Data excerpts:
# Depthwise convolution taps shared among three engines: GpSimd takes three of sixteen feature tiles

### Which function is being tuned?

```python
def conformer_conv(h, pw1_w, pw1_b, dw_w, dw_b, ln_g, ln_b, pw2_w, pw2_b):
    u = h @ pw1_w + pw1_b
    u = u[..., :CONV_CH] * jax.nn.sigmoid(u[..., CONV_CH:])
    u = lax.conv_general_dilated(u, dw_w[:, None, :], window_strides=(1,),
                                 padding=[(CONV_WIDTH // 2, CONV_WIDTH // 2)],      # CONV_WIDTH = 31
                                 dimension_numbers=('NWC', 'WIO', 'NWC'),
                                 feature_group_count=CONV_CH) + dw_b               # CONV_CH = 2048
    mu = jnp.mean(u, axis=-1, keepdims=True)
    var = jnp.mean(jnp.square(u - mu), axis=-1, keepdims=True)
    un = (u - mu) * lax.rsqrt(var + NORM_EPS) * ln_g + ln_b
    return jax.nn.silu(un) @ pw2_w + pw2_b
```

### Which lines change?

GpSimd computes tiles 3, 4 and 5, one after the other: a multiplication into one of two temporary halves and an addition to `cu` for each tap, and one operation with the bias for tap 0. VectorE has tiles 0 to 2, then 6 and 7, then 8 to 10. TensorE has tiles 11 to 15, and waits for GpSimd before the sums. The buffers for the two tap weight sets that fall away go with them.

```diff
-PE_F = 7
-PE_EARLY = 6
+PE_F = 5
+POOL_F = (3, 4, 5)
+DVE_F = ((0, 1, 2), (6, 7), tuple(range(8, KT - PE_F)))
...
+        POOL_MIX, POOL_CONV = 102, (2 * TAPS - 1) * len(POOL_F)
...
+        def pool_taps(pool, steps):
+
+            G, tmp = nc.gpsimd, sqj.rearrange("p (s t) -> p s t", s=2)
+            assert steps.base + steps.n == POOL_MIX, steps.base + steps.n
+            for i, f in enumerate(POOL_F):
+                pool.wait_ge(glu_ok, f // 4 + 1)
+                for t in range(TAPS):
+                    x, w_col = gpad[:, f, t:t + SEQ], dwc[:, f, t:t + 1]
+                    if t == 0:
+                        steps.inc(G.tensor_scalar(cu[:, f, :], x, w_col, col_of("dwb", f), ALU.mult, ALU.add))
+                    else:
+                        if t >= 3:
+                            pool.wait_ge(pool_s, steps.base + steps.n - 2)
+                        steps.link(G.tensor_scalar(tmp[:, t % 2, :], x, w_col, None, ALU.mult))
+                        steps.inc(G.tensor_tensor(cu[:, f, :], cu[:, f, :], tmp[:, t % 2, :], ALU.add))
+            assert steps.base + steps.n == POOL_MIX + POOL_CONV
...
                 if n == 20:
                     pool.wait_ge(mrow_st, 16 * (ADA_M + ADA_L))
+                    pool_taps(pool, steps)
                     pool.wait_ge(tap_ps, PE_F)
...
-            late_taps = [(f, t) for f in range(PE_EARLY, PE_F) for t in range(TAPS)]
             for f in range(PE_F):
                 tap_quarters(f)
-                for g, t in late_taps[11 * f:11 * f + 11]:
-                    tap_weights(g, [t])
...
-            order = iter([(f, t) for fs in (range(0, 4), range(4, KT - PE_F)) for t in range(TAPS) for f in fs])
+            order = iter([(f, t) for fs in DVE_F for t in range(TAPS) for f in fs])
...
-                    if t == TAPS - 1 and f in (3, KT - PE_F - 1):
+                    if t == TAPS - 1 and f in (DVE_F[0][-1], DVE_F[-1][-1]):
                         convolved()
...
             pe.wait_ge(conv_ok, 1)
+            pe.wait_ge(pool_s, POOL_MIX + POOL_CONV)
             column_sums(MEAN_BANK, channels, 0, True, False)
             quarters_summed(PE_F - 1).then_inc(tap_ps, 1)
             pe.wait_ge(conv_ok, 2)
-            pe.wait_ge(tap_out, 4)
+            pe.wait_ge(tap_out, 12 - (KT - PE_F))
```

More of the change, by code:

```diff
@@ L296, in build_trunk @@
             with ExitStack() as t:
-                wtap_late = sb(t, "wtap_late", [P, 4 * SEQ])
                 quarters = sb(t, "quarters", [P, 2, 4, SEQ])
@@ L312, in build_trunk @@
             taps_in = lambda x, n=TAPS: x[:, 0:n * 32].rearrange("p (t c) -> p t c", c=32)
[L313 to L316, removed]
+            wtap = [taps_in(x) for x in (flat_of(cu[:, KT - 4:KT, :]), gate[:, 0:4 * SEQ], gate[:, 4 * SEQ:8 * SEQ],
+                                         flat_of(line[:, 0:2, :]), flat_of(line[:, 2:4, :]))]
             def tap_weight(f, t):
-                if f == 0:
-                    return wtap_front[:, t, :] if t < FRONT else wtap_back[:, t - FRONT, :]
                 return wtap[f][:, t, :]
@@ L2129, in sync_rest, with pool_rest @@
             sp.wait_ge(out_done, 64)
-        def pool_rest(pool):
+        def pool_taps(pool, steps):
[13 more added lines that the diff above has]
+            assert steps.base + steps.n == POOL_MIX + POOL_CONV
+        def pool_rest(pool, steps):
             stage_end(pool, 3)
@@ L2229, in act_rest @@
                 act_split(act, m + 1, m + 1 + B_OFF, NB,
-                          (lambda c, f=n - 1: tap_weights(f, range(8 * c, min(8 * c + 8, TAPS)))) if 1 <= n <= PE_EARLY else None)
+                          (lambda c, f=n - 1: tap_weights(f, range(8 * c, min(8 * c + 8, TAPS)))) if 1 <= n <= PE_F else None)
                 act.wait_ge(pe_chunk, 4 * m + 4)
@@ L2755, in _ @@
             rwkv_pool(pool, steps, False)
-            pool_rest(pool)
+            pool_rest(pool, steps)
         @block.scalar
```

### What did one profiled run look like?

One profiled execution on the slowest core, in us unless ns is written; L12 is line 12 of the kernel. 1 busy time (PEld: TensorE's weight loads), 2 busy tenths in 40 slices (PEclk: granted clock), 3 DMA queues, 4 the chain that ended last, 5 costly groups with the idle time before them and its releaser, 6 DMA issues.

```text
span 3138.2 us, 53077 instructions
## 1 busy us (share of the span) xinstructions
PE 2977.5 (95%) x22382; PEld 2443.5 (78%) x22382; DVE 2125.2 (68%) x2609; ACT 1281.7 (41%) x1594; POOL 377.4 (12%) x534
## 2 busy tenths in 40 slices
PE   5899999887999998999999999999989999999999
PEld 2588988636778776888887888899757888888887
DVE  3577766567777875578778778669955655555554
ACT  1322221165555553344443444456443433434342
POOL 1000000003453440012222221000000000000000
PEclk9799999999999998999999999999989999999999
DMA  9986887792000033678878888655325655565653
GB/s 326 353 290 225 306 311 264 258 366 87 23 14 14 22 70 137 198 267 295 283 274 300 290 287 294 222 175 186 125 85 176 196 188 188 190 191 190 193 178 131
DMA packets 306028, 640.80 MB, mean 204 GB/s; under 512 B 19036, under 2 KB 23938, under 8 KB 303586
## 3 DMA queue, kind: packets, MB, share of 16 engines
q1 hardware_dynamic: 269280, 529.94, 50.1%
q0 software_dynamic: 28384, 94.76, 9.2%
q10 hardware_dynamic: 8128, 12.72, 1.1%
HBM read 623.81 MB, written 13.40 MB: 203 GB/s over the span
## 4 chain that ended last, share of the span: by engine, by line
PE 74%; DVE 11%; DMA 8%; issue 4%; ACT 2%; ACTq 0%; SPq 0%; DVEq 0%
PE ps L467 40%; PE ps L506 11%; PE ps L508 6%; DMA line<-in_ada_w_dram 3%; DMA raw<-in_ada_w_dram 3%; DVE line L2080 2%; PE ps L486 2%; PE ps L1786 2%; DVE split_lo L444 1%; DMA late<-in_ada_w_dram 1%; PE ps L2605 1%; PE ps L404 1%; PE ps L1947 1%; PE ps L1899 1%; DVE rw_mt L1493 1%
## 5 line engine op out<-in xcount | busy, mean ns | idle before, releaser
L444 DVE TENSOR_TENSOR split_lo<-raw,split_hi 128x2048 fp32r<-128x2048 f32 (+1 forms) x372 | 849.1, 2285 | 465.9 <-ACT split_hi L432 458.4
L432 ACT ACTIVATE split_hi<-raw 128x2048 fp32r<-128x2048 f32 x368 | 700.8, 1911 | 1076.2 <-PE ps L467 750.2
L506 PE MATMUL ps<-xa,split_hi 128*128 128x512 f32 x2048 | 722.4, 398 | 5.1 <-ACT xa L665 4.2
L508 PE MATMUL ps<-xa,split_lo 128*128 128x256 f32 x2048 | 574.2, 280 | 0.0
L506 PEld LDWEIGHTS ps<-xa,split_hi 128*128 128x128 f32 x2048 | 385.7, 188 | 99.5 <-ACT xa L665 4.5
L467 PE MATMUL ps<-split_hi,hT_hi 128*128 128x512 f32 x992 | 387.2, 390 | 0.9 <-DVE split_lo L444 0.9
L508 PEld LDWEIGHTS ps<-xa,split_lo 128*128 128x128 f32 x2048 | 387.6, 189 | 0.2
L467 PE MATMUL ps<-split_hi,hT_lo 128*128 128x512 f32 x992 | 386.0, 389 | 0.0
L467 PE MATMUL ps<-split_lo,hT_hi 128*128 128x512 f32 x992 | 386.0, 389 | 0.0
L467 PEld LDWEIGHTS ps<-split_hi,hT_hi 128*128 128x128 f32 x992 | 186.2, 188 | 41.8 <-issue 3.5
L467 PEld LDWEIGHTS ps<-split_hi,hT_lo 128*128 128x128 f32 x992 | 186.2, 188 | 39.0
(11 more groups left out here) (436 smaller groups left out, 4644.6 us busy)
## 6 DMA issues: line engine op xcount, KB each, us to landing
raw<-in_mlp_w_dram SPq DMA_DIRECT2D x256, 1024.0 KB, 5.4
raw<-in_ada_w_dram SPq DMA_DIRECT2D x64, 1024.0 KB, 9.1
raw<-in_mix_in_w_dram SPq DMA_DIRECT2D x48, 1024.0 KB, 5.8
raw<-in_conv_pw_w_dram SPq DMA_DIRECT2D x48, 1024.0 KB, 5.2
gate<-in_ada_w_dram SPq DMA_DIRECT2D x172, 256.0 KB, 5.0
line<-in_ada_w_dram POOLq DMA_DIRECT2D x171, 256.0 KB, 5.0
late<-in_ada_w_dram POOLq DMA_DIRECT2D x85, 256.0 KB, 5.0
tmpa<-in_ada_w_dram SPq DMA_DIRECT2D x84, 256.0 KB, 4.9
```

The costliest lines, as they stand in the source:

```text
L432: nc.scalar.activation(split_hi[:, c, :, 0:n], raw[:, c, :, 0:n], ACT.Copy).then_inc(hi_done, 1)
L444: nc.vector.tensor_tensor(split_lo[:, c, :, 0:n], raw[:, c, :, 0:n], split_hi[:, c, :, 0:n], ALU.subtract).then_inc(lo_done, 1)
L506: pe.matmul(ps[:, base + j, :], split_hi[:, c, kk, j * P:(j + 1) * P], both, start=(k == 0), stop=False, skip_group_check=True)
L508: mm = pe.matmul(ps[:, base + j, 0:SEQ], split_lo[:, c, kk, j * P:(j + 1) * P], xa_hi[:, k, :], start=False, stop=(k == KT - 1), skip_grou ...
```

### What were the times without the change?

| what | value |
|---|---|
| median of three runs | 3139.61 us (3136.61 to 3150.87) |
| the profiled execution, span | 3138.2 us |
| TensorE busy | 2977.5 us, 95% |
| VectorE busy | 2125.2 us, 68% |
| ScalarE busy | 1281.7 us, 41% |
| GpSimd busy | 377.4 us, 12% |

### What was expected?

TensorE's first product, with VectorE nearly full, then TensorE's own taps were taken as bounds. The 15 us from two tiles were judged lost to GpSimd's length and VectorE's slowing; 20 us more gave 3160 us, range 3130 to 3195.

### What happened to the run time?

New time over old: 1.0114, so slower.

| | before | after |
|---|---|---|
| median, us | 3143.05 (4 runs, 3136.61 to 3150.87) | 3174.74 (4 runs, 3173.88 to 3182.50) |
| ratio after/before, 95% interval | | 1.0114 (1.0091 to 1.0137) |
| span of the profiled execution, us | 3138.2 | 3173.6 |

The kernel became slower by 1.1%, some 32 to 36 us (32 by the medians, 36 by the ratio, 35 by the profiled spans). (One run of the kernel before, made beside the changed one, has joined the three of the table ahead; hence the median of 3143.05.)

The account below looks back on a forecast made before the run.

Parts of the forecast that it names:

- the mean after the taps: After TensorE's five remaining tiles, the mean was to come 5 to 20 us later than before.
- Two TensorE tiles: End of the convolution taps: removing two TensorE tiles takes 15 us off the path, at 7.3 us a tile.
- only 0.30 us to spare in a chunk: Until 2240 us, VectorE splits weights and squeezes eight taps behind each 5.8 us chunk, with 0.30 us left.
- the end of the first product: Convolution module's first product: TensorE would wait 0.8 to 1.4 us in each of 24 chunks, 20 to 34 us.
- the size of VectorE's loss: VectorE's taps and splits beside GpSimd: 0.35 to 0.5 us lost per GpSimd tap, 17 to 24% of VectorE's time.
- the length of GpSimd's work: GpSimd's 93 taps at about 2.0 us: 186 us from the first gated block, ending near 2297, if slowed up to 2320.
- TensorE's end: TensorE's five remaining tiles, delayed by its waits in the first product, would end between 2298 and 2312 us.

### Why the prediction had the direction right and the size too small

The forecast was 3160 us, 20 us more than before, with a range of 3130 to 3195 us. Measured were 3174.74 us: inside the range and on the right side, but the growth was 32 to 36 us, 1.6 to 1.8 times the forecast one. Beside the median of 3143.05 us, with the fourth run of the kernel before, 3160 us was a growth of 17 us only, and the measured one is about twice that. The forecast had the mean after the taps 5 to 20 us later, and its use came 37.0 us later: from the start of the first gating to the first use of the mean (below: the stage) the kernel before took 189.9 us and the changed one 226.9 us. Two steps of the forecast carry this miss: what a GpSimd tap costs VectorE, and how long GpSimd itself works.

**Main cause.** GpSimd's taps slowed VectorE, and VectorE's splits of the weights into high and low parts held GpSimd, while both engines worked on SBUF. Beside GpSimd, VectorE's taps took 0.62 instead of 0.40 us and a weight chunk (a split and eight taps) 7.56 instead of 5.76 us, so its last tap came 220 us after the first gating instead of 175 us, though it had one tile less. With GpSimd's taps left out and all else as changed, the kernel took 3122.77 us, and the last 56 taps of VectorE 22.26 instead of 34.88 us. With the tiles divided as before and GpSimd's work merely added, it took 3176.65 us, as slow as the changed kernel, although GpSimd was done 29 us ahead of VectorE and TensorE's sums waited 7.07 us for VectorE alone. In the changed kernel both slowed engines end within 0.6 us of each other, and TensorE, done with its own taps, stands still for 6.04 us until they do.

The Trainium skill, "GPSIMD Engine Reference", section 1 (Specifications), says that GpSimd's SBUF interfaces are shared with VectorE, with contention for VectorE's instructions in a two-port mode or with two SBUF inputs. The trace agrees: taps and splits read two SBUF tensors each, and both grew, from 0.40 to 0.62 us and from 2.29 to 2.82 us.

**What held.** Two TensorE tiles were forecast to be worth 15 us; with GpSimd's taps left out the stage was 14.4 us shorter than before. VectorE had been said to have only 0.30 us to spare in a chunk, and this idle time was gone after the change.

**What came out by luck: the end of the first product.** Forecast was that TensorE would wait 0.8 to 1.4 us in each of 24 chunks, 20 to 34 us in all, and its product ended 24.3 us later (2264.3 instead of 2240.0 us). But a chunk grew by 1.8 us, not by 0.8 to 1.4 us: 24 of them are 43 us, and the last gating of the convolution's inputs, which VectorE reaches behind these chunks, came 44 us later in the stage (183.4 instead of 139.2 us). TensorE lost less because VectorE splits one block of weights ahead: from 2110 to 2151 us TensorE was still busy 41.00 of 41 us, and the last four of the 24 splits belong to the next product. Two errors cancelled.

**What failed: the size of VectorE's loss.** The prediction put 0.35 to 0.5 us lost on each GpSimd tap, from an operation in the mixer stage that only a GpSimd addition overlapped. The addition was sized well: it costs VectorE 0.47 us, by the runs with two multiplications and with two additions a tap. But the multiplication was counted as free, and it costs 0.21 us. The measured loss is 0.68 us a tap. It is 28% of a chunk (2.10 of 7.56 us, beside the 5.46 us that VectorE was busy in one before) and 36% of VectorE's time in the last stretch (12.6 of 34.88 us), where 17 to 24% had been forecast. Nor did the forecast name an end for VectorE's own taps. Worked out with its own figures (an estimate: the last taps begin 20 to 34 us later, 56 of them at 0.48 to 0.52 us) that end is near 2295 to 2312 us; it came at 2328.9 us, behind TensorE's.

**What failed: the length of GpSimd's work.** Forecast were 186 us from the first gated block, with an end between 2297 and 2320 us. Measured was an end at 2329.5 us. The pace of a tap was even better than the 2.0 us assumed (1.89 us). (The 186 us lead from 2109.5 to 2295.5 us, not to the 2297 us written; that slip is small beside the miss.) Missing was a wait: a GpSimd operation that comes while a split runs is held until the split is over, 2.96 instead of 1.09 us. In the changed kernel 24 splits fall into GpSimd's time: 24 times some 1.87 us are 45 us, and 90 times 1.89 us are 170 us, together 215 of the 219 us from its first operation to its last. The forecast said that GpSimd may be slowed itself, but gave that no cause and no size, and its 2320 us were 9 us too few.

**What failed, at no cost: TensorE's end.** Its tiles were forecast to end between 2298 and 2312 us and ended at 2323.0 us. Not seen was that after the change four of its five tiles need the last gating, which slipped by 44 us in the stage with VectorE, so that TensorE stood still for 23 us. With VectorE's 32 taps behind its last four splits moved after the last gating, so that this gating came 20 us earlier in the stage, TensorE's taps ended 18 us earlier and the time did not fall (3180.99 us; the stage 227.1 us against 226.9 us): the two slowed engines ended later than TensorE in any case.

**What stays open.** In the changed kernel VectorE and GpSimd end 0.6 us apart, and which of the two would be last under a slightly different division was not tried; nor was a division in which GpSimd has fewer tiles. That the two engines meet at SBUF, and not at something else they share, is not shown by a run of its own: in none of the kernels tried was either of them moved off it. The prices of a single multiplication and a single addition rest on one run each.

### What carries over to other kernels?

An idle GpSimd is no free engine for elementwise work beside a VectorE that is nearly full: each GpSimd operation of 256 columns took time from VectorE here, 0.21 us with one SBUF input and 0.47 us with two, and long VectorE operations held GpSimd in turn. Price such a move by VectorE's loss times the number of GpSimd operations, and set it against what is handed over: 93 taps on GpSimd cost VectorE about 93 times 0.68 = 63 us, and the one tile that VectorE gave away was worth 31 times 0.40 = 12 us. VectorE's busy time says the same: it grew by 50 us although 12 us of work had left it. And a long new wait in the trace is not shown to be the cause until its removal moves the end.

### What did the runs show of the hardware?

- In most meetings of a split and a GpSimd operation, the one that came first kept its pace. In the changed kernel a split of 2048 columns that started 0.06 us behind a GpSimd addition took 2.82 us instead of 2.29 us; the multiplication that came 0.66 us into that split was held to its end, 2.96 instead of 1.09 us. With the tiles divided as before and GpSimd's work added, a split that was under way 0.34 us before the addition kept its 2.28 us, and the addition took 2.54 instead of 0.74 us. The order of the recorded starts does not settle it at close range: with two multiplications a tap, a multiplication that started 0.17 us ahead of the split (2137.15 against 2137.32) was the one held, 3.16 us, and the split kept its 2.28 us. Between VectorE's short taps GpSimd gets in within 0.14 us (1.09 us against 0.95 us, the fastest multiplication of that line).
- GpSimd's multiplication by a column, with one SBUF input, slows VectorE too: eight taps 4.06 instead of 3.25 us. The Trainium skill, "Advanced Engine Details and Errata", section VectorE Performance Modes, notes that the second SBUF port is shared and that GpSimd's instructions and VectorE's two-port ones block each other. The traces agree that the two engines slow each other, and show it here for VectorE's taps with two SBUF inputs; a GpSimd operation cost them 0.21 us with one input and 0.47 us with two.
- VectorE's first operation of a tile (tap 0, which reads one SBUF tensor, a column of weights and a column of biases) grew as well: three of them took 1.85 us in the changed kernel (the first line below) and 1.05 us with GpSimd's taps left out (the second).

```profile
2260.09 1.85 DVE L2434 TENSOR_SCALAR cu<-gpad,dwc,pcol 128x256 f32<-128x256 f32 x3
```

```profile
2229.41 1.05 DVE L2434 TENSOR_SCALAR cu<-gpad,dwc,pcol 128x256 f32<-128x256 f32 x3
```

▶ [What you need to do]: Work through the records line by line and tally those that include the word "takes". Give the number alone.

▶ [Solution]: 2